[Entries taken from a collection]
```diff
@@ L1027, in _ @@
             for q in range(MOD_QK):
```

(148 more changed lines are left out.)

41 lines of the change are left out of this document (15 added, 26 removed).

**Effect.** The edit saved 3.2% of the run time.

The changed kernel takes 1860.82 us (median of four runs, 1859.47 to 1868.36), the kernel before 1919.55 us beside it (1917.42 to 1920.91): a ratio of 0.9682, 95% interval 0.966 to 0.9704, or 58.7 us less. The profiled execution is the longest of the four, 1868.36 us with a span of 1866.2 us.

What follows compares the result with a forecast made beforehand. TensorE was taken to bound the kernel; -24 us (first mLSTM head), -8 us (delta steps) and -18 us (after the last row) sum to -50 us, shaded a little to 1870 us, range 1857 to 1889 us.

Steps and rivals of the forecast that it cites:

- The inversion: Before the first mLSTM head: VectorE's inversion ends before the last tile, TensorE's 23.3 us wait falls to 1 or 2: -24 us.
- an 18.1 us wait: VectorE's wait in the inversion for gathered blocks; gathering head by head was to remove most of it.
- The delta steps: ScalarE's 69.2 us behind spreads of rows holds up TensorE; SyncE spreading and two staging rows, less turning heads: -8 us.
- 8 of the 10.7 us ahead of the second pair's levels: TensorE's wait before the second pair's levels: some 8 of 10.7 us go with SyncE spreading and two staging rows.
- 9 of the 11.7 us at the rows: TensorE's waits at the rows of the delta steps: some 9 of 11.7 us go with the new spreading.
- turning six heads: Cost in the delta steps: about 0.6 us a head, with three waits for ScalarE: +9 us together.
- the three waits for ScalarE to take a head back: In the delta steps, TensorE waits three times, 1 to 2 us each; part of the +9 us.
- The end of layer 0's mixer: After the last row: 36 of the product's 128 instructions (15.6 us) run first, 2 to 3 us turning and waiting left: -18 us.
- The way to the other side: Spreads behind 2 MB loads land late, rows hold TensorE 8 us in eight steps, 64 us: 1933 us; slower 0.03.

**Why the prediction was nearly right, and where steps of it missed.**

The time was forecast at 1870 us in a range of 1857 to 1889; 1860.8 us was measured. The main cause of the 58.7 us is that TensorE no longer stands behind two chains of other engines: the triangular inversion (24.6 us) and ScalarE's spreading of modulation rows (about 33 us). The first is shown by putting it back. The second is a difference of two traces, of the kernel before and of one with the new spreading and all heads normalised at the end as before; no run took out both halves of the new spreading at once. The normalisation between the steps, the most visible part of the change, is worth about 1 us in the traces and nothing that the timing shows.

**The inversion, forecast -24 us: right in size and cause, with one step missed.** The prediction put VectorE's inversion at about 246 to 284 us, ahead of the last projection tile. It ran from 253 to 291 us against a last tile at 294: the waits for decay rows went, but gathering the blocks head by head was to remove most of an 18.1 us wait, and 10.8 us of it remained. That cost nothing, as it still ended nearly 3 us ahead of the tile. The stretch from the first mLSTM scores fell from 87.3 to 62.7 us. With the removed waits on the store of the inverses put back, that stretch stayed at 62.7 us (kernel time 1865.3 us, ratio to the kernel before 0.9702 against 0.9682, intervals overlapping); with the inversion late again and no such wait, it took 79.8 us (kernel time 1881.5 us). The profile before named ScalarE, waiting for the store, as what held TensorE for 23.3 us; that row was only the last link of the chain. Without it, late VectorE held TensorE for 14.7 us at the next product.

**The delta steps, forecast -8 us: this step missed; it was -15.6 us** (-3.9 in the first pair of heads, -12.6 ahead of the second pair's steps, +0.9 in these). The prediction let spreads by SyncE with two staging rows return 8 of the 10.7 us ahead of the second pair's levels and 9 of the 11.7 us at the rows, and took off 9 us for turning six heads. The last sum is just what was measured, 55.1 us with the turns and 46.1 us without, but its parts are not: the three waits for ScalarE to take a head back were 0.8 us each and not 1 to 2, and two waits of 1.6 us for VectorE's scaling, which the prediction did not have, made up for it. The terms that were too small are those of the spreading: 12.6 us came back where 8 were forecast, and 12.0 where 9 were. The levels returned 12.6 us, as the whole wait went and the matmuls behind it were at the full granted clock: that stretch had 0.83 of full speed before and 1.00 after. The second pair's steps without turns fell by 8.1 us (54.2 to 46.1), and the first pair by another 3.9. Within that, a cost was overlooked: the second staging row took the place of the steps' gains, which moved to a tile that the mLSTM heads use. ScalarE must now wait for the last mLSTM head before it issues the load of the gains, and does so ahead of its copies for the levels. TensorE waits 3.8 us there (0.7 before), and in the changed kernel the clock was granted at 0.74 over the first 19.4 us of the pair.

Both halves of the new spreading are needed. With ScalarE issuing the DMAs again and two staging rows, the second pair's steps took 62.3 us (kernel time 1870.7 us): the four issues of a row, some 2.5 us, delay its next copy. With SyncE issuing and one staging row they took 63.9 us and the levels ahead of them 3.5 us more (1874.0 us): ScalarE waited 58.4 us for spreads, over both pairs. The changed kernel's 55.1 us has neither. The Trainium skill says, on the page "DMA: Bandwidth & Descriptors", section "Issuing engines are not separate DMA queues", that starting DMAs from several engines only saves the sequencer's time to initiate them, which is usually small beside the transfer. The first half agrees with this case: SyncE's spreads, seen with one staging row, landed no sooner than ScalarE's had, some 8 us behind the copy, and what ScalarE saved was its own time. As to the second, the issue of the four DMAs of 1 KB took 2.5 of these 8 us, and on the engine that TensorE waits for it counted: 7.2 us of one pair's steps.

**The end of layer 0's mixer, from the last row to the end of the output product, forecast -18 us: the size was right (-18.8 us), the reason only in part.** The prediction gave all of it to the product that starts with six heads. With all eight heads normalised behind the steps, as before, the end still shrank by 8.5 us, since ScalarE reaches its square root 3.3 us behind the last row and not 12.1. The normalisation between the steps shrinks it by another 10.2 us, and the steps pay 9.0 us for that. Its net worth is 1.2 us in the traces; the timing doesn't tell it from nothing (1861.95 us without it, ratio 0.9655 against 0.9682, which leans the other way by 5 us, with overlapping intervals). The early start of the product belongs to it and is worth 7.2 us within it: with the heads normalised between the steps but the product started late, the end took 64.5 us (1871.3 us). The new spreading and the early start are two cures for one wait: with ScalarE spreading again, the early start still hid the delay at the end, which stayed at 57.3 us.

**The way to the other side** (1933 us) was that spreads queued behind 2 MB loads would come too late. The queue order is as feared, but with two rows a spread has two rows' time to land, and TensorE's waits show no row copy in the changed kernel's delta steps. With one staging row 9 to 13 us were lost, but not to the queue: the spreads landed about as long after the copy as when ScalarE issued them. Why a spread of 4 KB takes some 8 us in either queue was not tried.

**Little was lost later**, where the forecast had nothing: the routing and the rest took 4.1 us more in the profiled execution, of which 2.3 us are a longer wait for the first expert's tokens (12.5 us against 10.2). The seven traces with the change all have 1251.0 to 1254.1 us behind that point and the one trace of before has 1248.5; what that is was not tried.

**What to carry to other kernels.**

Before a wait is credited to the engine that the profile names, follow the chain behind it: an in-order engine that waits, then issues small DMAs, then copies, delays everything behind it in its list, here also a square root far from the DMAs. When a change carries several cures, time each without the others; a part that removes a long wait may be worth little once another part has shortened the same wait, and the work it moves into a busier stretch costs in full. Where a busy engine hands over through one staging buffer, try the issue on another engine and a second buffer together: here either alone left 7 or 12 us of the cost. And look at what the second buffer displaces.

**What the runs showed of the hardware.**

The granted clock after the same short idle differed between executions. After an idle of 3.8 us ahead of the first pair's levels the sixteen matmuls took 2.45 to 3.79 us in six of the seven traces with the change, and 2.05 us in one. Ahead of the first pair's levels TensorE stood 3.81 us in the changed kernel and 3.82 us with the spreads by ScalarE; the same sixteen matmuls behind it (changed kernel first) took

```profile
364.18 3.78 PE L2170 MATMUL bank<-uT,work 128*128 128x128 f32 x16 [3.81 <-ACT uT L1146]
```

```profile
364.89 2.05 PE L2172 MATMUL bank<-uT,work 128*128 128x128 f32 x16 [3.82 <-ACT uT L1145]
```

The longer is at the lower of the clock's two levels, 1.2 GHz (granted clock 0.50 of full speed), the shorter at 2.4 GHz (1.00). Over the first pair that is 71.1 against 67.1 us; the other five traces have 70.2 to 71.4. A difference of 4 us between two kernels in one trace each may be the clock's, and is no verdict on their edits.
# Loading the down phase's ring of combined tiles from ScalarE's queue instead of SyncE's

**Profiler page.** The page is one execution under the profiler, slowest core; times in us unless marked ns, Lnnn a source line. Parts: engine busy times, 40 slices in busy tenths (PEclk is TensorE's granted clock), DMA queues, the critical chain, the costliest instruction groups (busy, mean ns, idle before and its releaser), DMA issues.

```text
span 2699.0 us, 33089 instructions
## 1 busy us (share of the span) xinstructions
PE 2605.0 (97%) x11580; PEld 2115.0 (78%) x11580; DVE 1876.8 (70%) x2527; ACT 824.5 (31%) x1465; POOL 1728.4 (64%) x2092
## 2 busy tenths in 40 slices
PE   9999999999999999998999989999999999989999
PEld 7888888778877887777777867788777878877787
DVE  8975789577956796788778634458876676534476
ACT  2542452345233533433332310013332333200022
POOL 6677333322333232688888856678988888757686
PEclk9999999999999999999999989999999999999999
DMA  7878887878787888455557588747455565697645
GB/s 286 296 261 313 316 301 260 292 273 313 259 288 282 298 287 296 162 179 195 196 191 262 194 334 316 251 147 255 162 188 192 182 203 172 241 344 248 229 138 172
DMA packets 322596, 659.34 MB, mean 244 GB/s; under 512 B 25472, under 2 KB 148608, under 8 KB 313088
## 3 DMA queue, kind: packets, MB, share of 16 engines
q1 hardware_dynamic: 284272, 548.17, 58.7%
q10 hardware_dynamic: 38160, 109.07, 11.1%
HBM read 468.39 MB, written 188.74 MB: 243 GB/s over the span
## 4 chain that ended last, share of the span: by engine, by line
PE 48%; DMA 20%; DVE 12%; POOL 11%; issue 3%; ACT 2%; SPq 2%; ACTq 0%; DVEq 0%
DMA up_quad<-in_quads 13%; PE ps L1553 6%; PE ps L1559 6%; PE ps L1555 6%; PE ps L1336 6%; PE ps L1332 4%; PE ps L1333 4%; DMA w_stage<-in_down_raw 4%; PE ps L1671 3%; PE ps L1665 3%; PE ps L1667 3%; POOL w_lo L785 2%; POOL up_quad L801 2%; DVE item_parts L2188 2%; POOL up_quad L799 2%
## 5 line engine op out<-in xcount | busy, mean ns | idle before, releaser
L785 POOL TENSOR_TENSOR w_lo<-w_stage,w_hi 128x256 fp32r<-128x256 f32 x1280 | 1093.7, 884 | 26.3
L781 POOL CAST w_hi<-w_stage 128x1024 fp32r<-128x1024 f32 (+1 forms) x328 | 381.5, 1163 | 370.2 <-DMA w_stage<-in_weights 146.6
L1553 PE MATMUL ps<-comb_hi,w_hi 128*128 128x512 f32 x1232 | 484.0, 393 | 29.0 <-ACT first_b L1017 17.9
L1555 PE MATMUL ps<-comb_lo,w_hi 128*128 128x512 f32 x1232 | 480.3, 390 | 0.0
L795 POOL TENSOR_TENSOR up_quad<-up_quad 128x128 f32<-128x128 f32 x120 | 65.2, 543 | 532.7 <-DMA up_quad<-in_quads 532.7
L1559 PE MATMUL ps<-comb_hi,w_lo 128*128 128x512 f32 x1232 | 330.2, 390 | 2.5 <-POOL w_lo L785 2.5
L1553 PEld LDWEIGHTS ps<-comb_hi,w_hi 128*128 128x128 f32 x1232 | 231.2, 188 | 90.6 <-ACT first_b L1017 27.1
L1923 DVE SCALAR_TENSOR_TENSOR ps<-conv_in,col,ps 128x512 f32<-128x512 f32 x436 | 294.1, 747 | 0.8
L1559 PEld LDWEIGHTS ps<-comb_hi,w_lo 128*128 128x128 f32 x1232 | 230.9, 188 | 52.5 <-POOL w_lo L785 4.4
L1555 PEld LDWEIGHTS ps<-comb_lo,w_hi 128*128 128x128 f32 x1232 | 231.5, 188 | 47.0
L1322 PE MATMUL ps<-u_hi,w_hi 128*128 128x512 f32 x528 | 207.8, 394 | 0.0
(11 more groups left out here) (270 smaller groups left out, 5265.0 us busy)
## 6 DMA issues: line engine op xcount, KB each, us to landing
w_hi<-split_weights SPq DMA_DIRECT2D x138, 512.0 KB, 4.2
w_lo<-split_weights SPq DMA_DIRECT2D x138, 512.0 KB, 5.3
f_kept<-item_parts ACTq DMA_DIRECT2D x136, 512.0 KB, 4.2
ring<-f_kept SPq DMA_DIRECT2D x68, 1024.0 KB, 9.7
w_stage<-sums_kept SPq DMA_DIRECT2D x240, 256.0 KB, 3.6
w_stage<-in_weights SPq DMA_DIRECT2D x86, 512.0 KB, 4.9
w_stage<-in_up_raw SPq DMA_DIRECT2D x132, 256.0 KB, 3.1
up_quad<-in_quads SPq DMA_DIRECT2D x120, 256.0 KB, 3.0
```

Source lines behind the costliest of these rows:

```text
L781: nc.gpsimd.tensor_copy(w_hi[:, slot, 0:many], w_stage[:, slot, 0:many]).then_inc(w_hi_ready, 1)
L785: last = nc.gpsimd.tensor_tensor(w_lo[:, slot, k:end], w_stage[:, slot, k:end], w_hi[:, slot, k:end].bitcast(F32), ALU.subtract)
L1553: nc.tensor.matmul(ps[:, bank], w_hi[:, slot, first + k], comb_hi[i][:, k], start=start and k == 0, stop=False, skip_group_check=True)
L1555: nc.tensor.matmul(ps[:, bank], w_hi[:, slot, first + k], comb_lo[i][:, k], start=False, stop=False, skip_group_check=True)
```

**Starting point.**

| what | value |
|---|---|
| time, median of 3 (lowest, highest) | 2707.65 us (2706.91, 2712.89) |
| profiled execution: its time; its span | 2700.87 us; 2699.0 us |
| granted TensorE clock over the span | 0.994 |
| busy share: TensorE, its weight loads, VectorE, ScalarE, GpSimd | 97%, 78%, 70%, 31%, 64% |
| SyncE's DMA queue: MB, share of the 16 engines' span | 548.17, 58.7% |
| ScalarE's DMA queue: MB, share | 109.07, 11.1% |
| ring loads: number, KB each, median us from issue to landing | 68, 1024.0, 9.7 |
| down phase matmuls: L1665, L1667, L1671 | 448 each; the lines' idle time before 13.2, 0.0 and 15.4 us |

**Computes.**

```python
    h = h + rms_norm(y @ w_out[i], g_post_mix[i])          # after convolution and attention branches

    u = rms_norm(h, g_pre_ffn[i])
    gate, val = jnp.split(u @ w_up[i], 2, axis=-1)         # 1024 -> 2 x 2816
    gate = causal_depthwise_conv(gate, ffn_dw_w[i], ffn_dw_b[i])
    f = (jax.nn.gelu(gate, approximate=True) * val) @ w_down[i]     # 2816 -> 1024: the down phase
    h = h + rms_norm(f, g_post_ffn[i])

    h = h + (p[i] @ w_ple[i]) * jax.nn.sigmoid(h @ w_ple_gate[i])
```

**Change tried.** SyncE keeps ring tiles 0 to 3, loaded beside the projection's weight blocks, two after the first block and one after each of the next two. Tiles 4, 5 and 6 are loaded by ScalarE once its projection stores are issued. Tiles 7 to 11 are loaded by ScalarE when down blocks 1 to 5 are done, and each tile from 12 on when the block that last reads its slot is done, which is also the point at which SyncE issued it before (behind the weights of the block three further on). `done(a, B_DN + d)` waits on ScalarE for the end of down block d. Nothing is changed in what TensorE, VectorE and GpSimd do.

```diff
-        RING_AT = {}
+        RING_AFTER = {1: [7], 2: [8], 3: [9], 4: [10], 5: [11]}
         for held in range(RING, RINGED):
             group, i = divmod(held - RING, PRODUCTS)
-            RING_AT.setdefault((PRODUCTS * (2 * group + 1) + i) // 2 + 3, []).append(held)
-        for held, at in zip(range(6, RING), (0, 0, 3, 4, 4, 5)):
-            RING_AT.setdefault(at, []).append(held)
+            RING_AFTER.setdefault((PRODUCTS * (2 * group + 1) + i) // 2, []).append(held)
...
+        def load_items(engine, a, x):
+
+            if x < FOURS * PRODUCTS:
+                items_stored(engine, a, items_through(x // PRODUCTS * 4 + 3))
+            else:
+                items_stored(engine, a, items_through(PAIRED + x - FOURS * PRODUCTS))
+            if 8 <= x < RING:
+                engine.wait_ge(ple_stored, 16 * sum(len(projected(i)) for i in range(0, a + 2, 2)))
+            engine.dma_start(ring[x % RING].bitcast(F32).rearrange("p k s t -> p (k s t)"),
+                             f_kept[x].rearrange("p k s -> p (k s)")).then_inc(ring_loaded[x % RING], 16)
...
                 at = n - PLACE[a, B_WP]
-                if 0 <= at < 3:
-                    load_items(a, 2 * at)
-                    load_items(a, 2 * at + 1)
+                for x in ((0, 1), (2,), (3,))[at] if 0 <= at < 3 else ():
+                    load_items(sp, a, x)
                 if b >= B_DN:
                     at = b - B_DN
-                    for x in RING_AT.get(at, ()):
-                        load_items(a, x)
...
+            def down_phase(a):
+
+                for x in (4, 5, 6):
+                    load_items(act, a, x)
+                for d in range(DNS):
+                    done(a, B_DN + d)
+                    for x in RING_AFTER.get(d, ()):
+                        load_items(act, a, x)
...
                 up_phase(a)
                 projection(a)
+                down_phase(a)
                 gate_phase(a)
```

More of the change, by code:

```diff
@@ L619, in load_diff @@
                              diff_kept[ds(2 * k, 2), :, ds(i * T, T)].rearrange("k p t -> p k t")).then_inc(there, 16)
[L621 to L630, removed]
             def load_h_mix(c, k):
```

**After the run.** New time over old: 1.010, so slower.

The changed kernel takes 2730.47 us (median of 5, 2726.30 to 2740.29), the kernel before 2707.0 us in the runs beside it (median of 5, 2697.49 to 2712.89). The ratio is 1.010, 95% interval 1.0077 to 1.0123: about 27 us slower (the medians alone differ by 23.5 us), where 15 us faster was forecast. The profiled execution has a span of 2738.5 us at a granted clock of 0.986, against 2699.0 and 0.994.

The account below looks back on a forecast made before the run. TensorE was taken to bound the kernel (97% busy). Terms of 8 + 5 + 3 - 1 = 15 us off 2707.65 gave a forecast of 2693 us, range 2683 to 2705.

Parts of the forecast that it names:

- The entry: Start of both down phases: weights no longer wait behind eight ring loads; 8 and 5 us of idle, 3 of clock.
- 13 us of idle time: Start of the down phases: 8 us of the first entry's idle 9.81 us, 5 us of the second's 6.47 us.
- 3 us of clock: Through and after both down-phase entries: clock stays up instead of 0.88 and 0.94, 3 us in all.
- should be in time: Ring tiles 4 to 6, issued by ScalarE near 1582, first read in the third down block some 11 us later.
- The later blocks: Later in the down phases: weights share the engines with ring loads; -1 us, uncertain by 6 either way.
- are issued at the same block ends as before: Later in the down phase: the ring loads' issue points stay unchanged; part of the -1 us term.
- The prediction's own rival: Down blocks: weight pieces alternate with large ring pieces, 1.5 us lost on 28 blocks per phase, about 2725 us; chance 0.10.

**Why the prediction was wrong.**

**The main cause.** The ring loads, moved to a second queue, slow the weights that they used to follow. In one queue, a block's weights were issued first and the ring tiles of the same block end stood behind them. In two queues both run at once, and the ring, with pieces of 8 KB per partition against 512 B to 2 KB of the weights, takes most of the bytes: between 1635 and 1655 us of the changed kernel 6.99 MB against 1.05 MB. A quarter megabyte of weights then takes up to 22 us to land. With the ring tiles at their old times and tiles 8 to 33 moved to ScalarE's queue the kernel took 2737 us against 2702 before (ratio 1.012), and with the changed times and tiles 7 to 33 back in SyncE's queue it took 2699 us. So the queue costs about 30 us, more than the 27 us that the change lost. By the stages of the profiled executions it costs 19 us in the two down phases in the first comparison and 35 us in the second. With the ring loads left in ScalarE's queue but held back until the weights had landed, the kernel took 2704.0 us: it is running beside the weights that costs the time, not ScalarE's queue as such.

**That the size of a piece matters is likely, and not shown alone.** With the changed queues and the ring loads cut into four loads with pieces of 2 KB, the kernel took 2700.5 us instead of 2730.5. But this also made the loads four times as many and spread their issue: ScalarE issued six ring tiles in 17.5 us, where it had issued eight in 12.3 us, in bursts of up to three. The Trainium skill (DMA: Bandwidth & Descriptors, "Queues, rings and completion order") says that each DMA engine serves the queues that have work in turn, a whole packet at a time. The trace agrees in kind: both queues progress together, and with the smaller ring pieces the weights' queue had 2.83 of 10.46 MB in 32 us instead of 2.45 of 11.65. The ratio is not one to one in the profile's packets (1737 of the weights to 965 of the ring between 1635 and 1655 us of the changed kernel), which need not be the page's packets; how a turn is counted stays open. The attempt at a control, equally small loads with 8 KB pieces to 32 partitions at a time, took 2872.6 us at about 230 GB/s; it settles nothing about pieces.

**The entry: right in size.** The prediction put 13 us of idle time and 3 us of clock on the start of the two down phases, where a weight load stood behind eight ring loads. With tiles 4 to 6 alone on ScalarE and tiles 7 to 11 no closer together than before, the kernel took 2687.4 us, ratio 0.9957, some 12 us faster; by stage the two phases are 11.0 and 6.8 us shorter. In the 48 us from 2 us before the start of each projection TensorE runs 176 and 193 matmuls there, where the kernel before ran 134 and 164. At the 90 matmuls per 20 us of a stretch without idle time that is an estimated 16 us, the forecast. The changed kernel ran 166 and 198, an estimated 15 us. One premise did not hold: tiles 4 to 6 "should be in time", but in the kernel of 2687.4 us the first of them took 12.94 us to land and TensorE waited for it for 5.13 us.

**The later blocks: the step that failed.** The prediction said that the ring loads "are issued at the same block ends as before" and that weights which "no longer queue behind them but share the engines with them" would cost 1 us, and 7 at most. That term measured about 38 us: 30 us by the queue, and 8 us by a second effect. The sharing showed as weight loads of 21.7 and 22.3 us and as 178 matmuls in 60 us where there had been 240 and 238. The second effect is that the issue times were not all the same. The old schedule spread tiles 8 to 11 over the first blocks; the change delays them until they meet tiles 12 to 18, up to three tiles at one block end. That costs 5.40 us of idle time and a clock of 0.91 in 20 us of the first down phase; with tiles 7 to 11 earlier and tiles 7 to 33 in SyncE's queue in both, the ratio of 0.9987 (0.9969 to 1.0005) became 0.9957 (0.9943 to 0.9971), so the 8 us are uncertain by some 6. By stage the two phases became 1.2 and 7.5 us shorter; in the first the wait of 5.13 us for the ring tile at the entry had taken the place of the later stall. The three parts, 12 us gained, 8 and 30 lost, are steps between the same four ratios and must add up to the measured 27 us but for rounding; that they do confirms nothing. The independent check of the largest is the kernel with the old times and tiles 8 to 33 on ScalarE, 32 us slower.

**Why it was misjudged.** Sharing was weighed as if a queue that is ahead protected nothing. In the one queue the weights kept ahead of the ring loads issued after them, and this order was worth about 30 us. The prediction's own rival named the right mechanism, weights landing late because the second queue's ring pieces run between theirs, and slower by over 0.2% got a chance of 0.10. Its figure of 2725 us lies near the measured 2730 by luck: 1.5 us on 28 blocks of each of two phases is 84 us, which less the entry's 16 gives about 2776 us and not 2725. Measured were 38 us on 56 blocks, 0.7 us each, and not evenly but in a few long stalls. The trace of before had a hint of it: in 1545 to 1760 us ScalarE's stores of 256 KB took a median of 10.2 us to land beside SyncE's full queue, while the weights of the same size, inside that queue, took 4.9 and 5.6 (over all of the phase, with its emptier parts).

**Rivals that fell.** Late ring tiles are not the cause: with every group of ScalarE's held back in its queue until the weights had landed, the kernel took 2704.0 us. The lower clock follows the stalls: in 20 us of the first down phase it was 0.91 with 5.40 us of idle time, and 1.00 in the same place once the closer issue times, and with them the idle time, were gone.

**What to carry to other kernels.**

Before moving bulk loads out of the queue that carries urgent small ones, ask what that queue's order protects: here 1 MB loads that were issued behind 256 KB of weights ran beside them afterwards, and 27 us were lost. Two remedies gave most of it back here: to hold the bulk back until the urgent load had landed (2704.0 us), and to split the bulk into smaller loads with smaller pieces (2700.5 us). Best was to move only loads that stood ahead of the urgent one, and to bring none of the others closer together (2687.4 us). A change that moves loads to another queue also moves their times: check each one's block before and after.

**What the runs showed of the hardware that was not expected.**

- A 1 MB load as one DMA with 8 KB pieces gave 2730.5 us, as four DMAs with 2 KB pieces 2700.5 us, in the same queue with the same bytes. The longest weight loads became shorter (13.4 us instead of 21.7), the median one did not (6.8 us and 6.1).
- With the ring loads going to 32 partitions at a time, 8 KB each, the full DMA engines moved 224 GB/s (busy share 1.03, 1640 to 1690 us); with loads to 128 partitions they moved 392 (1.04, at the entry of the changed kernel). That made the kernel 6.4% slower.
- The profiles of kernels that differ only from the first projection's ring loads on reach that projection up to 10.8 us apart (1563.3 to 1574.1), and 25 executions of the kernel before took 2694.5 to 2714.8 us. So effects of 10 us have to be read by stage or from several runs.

*TASK BRIEF:*
Reproduce, character for character, only the lines of the preceding data that start at the line with "- The delta" and end at the line with "- the three", both included.

*SOLUTION:*
- The delta steps: ScalarE's 69.2 us behind spreads of rows holds up TensorE; SyncE spreading and two staging rows, less turning heads: -8 us.
- 8 of the 10.7 us ahead of the second pair's levels: TensorE's wait before the second pair's levels: some 8 of 10.7 us go with SyncE spreading and two staging rows.
- 9 of the 11.7 us at the rows: TensorE's waits at the rows of the delta steps: some 9 of 11.7 us go with the new spreading.
- turning six heads: Cost in the delta steps: about 0.6 us a head, with three waits for ScalarE: +9 us together.
- the three waits for ScalarE to take a head back: In the delta steps, TensorE waits three times, 1 to 2 us each; part of the +9 us.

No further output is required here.